(Exercise data Opens)

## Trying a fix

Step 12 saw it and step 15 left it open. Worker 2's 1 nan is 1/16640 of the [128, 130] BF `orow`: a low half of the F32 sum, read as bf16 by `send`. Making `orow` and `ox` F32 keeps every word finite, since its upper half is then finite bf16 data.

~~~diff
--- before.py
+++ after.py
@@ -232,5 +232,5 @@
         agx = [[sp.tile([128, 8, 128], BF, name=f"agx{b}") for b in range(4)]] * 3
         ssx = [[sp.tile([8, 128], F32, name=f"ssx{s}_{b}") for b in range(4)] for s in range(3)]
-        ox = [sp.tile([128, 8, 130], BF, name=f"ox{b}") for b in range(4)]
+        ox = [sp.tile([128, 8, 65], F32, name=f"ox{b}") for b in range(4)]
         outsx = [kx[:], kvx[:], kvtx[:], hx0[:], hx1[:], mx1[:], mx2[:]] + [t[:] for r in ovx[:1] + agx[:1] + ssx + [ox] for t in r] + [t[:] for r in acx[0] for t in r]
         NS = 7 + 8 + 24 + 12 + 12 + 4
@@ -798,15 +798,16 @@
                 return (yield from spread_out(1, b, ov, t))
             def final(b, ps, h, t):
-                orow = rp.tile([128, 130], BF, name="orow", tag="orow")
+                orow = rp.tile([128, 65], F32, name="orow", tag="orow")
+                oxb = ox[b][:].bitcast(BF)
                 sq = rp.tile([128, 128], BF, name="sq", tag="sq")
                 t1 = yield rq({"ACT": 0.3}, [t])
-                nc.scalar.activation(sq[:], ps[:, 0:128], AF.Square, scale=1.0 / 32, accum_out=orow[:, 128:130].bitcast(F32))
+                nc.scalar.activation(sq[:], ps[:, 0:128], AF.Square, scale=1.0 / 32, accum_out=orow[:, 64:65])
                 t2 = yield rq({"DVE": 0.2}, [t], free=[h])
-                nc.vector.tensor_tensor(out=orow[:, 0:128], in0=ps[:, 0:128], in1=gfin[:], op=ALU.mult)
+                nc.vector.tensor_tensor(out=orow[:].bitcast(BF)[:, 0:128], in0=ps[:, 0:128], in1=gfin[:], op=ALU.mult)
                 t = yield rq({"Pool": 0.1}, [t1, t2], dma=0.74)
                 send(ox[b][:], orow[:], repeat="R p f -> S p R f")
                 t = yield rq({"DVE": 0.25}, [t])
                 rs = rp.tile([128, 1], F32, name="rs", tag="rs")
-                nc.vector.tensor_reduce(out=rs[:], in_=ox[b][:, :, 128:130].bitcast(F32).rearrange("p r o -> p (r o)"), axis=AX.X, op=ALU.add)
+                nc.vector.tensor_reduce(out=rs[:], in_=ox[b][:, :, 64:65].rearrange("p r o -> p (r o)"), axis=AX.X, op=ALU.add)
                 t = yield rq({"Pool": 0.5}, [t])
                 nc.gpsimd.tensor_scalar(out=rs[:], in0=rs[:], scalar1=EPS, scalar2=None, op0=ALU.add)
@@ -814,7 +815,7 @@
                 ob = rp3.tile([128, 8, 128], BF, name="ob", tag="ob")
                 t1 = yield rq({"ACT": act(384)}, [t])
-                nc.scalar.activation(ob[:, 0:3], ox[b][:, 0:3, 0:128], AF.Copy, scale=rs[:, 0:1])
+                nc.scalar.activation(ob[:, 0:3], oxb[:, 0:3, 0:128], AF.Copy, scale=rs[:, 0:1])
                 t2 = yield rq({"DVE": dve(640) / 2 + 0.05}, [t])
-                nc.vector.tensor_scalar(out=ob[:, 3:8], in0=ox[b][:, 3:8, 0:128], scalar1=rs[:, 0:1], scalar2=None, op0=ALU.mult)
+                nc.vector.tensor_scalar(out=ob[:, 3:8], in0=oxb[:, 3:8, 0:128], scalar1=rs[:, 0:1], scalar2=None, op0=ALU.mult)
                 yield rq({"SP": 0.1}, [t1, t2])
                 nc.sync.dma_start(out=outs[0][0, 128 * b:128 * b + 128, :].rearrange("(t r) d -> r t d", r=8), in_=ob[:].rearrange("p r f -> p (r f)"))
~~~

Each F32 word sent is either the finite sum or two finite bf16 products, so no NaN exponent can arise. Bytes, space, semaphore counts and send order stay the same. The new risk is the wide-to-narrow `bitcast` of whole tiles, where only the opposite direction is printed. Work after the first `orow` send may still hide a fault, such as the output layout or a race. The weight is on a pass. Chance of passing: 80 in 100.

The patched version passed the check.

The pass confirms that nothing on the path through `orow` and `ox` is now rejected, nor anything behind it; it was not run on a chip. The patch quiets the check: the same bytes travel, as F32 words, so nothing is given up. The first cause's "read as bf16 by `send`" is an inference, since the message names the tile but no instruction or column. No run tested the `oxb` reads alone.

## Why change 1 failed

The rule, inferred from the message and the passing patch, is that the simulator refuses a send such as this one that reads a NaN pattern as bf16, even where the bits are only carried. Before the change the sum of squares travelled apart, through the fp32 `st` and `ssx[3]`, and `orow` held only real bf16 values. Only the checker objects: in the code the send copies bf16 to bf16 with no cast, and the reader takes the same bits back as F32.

(Exercise data Closes)

§ **Work required**: All of the records need to be returned exactly as they are.

§ **Response to this task**:
## Trying a fix

Step 12 saw it and step 15 left it open. Worker 2's 1 nan is 1/16640 of the [128, 130] BF `orow`: a low half of the F32 sum, read as bf16 by `send`. Making `orow` and `ox` F32 keeps every word finite, since its upper half is then finite bf16 data.

~~~diff
--- before.py
+++ after.py
@@ -232,5 +232,5 @@
         agx = [[sp.tile([128, 8, 128], BF, name=f"agx{b}") for b in range(4)]] * 3
         ssx = [[sp.tile([8, 128], F32, name=f"ssx{s}_{b}") for b in range(4)] for s in range(3)]
-        ox = [sp.tile([128, 8, 130], BF, name=f"ox{b}") for b in range(4)]
+        ox = [sp.tile([128, 8, 65], F32, name=f"ox{b}") for b in range(4)]
         outsx = [kx[:], kvx[:], kvtx[:], hx0[:], hx1[:], mx1[:], mx2[:]] + [t[:] for r in ovx[:1] + agx[:1] + ssx + [ox] for t in r] + [t[:] for r in acx[0] for t in r]
         NS = 7 + 8 + 24 + 12 + 12 + 4
@@ -798,15 +798,16 @@
                 return (yield from spread_out(1, b, ov, t))
             def final(b, ps, h, t):
-                orow = rp.tile([128, 130], BF, name="orow", tag="orow")
+                orow = rp.tile([128, 65], F32, name="orow", tag="orow")
+                oxb = ox[b][:].bitcast(BF)
                 sq = rp.tile([128, 128], BF, name="sq", tag="sq")
                 t1 = yield rq({"ACT": 0.3}, [t])
-                nc.scalar.activation(sq[:], ps[:, 0:128], AF.Square, scale=1.0 / 32, accum_out=orow[:, 128:130].bitcast(F32))
+                nc.scalar.activation(sq[:], ps[:, 0:128], AF.Square, scale=1.0 / 32, accum_out=orow[:, 64:65])
                 t2 = yield rq({"DVE": 0.2}, [t], free=[h])
-                nc.vector.tensor_tensor(out=orow[:, 0:128], in0=ps[:, 0:128], in1=gfin[:], op=ALU.mult)
+                nc.vector.tensor_tensor(out=orow[:].bitcast(BF)[:, 0:128], in0=ps[:, 0:128], in1=gfin[:], op=ALU.mult)
                 t = yield rq({"Pool": 0.1}, [t1, t2], dma=0.74)
                 send(ox[b][:], orow[:], repeat="R p f -> S p R f")
                 t = yield rq({"DVE": 0.25}, [t])
                 rs = rp.tile([128, 1], F32, name="rs", tag="rs")
-                nc.vector.tensor_reduce(out=rs[:], in_=ox[b][:, :, 128:130].bitcast(F32).rearrange("p r o -> p (r o)"), axis=AX.X, op=ALU.add)
+                nc.vector.tensor_reduce(out=rs[:], in_=ox[b][:, :, 64:65].rearrange("p r o -> p (r o)"), axis=AX.X, op=ALU.add)
                 t = yield rq({"Pool": 0.5}, [t])
                 nc.gpsimd.tensor_scalar(out=rs[:], in0=rs[:], scalar1=EPS, scalar2=None, op0=ALU.add)
@@ -814,7 +815,7 @@
                 ob = rp3.tile([128, 8, 128], BF, name="ob", tag="ob")
                 t1 = yield rq({"ACT": act(384)}, [t])
-                nc.scalar.activation(ob[:, 0:3], ox[b][:, 0:3, 0:128], AF.Copy, scale=rs[:, 0:1])
+                nc.scalar.activation(ob[:, 0:3], oxb[:, 0:3, 0:128], AF.Copy, scale=rs[:, 0:1])
                 t2 = yield rq({"DVE": dve(640) / 2 + 0.05}, [t])
-                nc.vector.tensor_scalar(out=ob[:, 3:8], in0=ox[b][:, 3:8, 0:128], scalar1=rs[:, 0:1], scalar2=None, op0=ALU.mult)
+                nc.vector.tensor_scalar(out=ob[:, 3:8], in0=oxb[:, 3:8, 0:128], scalar1=rs[:, 0:1], scalar2=None, op0=ALU.mult)
                 yield rq({"SP": 0.1}, [t1, t2])
                 nc.sync.dma_start(out=outs[0][0, 128 * b:128 * b + 128, :].rearrange("(t r) d -> r t d", r=8), in_=ob[:].rearrange("p r f -> p (r f)"))
~~~

Each F32 word sent is either the finite sum or two finite bf16 products, so no NaN exponent can arise. Bytes, space, semaphore counts and send order stay the same. The new risk is the wide-to-narrow `bitcast` of whole tiles, where only the opposite direction is printed. Work after the first `orow` send may still hide a fault, such as the output layout or a race. The weight is on a pass. Chance of passing: 80 in 100.

The patched version passed the check.

The pass confirms that nothing on the path through `orow` and `ox` is now rejected, nor anything behind it; it was not run on a chip. The patch quiets the check: the same bytes travel, as F32 words, so nothing is given up. The first cause's "read as bf16 by `send`" is an inference, since the message names the tile but no instruction or column. No run tested the `oxb` reads alone.

## Why change 1 failed

The rule, inferred from the message and the passing patch, is that the simulator refuses a send such as this one that reads a NaN pattern as bf16, even where the bits are only carried. Before the change the sum of squares travelled apart, through the fp32 `st` and `ssx[3]`, and `orow` held only real bf16 values. Only the checker objects: in the code the send copies bf16 to bf16 with no cast, and the reader takes the same bits back as F32.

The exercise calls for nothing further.